WHAT THE TASK ASKS:
Count how many lines in the data hold the word "added", and give that number alone.

Source data
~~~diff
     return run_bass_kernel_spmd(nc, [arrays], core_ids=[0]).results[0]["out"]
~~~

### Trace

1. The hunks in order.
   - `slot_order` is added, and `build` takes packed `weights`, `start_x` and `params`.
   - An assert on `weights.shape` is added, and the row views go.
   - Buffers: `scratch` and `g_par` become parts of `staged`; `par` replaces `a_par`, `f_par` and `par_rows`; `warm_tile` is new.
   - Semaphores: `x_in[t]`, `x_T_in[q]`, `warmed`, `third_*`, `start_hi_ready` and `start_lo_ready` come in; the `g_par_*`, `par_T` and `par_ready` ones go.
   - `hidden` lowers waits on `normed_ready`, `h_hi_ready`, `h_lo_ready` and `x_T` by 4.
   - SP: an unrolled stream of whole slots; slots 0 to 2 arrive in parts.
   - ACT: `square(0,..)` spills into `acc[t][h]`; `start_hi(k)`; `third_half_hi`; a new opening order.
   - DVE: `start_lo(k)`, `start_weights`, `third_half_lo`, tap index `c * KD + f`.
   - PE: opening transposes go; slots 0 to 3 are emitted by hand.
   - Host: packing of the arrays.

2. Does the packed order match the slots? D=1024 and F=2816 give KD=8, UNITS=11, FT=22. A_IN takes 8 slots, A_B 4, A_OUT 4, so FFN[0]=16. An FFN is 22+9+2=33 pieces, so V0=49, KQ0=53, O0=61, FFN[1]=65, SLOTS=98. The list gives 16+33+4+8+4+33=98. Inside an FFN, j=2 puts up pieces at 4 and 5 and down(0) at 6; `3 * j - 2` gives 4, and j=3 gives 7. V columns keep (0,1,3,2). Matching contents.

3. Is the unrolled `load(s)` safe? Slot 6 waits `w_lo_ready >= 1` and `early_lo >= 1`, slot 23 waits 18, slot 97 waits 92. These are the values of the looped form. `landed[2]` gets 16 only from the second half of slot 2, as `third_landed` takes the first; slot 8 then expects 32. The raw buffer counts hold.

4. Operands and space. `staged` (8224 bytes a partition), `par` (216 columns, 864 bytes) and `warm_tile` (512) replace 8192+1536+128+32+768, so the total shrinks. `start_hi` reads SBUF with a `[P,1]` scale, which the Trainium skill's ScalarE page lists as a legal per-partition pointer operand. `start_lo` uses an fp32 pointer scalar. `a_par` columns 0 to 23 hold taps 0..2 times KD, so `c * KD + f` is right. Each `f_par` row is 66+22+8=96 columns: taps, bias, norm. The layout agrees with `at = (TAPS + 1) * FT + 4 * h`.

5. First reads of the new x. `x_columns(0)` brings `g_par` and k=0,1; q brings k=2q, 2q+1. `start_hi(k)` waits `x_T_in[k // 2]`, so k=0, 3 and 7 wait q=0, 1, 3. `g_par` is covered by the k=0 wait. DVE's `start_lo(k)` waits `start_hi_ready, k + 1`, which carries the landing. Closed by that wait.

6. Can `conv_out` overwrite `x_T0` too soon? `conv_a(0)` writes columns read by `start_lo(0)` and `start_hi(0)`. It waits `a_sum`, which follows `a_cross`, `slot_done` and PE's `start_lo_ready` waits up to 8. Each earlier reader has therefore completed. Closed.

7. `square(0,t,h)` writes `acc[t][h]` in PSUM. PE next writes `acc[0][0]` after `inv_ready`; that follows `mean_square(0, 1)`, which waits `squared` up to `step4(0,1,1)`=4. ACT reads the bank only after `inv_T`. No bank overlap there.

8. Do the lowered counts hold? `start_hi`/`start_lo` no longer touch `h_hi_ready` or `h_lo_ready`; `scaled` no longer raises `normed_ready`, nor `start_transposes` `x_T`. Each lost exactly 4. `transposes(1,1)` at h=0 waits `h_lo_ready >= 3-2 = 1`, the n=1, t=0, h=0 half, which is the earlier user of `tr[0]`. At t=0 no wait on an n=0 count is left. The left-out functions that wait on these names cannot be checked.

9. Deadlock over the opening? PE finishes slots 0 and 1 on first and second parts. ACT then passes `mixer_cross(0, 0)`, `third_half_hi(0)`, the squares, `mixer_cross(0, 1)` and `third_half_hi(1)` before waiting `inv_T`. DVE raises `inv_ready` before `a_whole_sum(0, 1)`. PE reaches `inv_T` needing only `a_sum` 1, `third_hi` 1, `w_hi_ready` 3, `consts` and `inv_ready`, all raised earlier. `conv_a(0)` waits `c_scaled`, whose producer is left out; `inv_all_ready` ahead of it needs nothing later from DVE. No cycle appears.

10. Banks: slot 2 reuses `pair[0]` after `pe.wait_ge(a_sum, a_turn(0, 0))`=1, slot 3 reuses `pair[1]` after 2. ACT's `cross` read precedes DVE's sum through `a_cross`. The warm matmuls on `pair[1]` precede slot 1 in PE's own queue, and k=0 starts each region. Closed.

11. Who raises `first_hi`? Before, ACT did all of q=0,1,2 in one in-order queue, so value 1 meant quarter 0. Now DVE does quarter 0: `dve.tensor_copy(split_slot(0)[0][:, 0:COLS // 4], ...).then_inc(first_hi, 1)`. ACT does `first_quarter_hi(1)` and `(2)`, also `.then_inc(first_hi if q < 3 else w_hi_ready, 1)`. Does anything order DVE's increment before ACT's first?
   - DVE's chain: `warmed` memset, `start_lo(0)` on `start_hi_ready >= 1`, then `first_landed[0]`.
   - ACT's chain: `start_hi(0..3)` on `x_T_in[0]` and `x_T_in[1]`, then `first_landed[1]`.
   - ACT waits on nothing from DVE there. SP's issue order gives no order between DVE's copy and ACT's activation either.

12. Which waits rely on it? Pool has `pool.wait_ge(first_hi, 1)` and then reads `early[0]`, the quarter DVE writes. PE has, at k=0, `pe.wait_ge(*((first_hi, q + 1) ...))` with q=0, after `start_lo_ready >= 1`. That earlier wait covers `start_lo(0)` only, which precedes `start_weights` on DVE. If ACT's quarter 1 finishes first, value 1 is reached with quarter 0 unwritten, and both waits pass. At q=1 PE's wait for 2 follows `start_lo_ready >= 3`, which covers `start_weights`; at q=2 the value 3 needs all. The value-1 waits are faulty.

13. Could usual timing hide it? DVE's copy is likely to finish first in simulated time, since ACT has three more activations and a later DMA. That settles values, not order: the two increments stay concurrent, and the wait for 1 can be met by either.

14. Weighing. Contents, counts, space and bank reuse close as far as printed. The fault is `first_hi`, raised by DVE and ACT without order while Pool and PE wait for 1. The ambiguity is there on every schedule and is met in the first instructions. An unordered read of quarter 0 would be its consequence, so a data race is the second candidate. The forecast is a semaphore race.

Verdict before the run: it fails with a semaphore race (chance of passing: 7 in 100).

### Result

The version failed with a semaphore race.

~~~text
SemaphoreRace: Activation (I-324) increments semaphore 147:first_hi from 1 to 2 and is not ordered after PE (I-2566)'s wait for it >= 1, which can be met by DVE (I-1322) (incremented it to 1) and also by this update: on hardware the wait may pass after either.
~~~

RESULT OF THE EXERCISE:
2